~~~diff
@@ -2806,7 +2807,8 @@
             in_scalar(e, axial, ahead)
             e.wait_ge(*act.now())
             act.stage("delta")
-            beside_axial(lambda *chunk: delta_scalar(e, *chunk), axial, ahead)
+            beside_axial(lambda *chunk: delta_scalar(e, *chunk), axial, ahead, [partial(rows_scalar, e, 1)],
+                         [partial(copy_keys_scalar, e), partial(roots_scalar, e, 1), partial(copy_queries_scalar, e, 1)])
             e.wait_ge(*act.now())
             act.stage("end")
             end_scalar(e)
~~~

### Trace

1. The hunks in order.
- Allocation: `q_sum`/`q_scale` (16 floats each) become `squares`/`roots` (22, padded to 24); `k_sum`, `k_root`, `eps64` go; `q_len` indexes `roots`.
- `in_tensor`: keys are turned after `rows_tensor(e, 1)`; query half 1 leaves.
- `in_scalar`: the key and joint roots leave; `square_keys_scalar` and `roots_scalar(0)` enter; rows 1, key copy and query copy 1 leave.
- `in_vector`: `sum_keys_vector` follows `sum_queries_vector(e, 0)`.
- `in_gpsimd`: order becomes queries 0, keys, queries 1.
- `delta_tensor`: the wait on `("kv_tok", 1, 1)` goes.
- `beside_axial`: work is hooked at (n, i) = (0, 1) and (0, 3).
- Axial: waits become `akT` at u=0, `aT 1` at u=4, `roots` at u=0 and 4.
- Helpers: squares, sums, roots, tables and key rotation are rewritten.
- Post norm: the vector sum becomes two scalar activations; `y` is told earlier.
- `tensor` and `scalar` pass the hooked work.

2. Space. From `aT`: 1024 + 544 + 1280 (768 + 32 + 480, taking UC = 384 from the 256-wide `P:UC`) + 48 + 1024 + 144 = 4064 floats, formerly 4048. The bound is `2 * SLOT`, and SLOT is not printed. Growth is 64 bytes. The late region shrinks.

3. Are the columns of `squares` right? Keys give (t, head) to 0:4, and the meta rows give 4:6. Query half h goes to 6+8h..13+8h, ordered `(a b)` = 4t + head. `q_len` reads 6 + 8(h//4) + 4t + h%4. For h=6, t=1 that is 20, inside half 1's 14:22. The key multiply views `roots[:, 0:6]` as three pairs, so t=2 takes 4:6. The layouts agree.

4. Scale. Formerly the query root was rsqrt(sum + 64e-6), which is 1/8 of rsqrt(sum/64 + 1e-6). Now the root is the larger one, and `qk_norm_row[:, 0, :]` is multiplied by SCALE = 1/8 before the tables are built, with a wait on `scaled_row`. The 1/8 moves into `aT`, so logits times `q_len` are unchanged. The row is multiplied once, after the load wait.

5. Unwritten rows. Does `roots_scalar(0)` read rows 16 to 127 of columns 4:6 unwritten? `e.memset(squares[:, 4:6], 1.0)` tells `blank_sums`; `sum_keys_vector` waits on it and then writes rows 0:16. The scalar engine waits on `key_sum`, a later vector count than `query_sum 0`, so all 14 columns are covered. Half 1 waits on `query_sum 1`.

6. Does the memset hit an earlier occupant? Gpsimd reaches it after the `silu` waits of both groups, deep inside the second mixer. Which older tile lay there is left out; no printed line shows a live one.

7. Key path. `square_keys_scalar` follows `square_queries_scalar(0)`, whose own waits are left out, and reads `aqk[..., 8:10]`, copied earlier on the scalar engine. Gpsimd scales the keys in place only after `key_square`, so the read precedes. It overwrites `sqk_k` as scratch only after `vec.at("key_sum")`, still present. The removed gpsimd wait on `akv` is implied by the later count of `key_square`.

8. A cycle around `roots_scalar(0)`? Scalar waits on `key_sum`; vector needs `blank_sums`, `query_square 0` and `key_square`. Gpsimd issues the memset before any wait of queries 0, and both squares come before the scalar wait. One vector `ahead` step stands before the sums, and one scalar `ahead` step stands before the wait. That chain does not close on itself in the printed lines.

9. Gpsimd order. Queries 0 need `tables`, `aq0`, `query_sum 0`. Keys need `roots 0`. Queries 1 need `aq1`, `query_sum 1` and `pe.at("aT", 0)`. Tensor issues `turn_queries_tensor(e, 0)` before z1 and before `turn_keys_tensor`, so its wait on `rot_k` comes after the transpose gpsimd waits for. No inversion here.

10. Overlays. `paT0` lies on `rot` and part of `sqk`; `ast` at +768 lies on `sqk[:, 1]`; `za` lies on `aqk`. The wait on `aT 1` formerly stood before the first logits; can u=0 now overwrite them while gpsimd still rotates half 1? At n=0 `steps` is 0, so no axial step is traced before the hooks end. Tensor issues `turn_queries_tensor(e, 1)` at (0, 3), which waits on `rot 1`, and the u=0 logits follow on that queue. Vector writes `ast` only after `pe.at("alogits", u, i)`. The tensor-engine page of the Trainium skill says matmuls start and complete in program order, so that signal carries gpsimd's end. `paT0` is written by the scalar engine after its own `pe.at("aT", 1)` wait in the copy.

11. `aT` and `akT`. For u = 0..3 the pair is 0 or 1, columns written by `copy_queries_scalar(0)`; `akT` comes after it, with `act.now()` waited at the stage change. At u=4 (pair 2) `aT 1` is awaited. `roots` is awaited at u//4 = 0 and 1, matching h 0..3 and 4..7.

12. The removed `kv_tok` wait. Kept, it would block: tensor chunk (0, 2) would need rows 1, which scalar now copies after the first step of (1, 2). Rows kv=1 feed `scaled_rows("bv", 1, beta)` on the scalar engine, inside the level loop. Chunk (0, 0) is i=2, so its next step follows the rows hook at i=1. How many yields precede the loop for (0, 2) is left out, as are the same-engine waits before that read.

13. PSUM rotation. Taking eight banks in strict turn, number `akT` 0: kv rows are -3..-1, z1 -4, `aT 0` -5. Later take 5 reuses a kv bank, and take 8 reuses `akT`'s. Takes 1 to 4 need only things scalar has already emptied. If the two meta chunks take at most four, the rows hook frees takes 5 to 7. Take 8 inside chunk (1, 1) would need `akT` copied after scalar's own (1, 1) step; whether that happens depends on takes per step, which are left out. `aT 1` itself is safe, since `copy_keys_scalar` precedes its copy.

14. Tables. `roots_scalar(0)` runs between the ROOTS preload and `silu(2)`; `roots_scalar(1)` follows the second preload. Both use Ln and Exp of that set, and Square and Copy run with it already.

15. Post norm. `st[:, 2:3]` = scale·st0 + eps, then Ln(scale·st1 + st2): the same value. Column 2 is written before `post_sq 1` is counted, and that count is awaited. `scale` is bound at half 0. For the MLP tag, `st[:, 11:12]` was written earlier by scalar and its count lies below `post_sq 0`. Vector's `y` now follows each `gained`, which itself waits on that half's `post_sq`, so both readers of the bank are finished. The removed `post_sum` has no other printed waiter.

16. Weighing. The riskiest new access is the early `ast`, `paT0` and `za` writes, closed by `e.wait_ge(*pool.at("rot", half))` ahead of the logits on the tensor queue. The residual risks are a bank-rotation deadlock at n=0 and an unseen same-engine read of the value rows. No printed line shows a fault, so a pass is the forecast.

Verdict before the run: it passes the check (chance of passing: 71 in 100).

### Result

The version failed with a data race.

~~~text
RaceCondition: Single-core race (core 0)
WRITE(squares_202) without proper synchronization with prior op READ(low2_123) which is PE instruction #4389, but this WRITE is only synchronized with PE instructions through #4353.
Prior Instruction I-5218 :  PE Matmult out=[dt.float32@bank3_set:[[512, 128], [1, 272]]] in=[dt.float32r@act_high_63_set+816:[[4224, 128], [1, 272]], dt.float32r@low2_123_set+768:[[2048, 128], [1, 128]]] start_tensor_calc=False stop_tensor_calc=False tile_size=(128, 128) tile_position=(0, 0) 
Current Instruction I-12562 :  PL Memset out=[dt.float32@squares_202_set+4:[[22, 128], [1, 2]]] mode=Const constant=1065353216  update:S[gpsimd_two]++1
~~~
• • • • •
_WORK ORDER_
Retype word for word everything in the listing above from the line that holds "7. Key path." down to the line that holds "9. Gpsimd order.". Keep both end lines and leave out the rest.

_RESULT OF THIS EXERCISE_
7. Key path. `square_keys_scalar` follows `square_queries_scalar(0)`, whose own waits are left out, and reads `aqk[..., 8:10]`, copied earlier on the scalar engine. Gpsimd scales the keys in place only after `key_square`, so the read precedes. It overwrites `sqk_k` as scratch only after `vec.at("key_sum")`, still present. The removed gpsimd wait on `akv` is implied by the later count of `key_square`.

8. A cycle around `roots_scalar(0)`? Scalar waits on `key_sum`; vector needs `blank_sums`, `query_square 0` and `key_square`. Gpsimd issues the memset before any wait of queries 0, and both squares come before the scalar wait. One vector `ahead` step stands before the sums, and one scalar `ahead` step stands before the wait. That chain does not close on itself in the printed lines.

9. Gpsimd order. Queries 0 need `tables`, `aq0`, `query_sum 0`. Keys need `roots 0`. Queries 1 need `aq1`, `query_sum 1` and `pe.at("aT", 0)`. Tensor issues `turn_queries_tensor(e, 0)` before z1 and before `turn_keys_tensor`, so its wait on `rot_k` comes after the transpose gpsimd waits for. No inversion here.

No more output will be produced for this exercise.